**RECORDS SUPPLIED**
::::::
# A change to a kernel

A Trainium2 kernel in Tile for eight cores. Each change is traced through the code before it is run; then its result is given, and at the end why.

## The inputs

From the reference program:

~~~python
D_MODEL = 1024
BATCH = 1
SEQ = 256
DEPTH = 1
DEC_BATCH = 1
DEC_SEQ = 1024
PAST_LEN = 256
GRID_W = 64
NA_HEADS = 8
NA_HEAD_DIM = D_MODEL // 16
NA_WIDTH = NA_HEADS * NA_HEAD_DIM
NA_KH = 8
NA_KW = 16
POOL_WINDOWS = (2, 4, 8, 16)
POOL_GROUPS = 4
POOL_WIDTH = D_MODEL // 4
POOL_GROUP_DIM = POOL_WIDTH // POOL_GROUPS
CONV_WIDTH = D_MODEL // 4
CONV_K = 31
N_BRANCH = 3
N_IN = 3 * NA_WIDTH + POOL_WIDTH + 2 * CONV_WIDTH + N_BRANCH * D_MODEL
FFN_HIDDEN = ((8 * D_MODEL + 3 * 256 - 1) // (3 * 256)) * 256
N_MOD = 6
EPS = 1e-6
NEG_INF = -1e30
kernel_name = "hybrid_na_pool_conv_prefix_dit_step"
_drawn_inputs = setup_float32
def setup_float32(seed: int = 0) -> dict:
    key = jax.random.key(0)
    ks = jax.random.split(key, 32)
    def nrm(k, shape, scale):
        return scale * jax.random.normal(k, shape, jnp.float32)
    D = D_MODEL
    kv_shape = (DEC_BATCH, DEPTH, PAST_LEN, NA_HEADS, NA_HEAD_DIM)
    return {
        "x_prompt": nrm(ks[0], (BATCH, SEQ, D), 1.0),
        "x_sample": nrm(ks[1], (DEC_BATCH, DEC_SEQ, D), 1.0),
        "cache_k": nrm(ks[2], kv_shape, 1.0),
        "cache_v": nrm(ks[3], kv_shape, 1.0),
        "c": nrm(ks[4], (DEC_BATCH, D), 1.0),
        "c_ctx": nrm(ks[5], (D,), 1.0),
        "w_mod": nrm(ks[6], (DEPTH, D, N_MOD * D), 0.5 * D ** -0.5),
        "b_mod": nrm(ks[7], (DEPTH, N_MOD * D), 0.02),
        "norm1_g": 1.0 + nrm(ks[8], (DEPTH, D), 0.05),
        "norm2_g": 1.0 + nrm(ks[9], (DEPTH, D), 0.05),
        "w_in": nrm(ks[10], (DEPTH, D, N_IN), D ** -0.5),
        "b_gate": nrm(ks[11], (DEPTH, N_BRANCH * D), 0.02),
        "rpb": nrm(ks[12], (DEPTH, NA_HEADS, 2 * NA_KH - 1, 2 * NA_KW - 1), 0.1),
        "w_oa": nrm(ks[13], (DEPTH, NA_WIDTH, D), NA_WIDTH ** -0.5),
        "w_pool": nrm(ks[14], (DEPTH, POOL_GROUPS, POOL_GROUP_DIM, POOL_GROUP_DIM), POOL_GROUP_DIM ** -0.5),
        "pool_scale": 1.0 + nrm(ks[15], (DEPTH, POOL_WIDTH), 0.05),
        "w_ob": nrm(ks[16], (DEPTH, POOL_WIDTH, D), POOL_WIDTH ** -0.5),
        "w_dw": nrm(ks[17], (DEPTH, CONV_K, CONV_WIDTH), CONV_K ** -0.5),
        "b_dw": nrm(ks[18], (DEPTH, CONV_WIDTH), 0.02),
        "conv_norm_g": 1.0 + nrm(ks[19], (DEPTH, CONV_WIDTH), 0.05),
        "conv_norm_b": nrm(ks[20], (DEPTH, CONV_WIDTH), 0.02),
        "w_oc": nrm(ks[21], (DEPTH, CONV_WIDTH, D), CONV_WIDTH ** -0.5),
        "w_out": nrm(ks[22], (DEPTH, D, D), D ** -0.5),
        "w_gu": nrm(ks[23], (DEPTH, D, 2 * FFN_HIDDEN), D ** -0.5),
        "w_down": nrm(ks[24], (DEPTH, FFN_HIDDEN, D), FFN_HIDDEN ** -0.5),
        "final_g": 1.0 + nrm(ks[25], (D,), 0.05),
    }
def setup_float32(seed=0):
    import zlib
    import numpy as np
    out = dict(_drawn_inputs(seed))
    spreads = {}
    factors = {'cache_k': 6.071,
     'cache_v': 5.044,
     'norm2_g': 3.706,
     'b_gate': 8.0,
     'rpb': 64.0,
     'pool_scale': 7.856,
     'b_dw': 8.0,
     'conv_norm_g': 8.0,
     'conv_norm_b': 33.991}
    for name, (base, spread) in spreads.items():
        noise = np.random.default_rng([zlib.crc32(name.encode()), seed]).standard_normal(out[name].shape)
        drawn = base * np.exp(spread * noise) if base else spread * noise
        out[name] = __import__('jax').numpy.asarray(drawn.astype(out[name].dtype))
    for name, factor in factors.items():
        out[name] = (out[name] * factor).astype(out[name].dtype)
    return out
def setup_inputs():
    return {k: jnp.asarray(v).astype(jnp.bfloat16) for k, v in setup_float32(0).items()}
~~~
::::::
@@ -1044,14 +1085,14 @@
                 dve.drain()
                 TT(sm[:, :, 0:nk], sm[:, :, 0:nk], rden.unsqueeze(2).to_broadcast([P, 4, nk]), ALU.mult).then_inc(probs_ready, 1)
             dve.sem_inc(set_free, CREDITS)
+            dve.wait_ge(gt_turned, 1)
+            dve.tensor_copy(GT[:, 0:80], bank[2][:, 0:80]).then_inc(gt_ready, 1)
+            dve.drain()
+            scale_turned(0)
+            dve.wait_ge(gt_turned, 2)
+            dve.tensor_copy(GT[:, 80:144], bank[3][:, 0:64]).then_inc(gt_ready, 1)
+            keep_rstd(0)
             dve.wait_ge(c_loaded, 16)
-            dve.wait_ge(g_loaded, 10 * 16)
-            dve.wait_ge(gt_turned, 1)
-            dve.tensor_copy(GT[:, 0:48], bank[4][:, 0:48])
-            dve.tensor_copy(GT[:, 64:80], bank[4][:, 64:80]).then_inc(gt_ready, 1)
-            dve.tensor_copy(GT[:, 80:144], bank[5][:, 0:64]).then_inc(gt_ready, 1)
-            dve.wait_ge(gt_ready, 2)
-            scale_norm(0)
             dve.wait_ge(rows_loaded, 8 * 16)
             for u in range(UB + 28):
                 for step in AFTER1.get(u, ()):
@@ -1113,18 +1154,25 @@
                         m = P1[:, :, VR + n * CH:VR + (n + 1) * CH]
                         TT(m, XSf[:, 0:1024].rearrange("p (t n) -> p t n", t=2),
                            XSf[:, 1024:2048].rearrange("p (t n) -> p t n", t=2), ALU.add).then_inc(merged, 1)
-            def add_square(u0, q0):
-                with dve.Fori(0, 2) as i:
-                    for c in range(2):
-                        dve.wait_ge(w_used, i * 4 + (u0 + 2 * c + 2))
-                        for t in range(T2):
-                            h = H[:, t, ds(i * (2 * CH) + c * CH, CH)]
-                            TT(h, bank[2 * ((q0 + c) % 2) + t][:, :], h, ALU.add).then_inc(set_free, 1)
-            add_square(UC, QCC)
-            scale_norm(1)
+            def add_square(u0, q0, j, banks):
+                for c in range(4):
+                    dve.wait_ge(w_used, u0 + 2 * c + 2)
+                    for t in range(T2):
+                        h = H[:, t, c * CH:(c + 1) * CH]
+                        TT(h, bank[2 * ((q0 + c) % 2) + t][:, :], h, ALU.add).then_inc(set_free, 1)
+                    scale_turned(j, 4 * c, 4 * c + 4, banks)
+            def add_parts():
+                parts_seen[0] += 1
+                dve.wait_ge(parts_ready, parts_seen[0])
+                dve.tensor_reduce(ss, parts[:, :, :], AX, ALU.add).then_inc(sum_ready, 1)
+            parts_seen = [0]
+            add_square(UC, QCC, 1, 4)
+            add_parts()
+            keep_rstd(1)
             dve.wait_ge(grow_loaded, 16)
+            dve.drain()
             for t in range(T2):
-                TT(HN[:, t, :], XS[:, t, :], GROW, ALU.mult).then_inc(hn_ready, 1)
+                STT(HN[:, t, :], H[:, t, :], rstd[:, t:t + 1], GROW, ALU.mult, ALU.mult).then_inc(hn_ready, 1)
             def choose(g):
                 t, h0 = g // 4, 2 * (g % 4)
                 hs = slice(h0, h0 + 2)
::::::
**REQUIREMENT**
Each line holding the string "seed" counts once. Work out the number of such lines in the data and give only that.

**YOUR SOLUTION**
4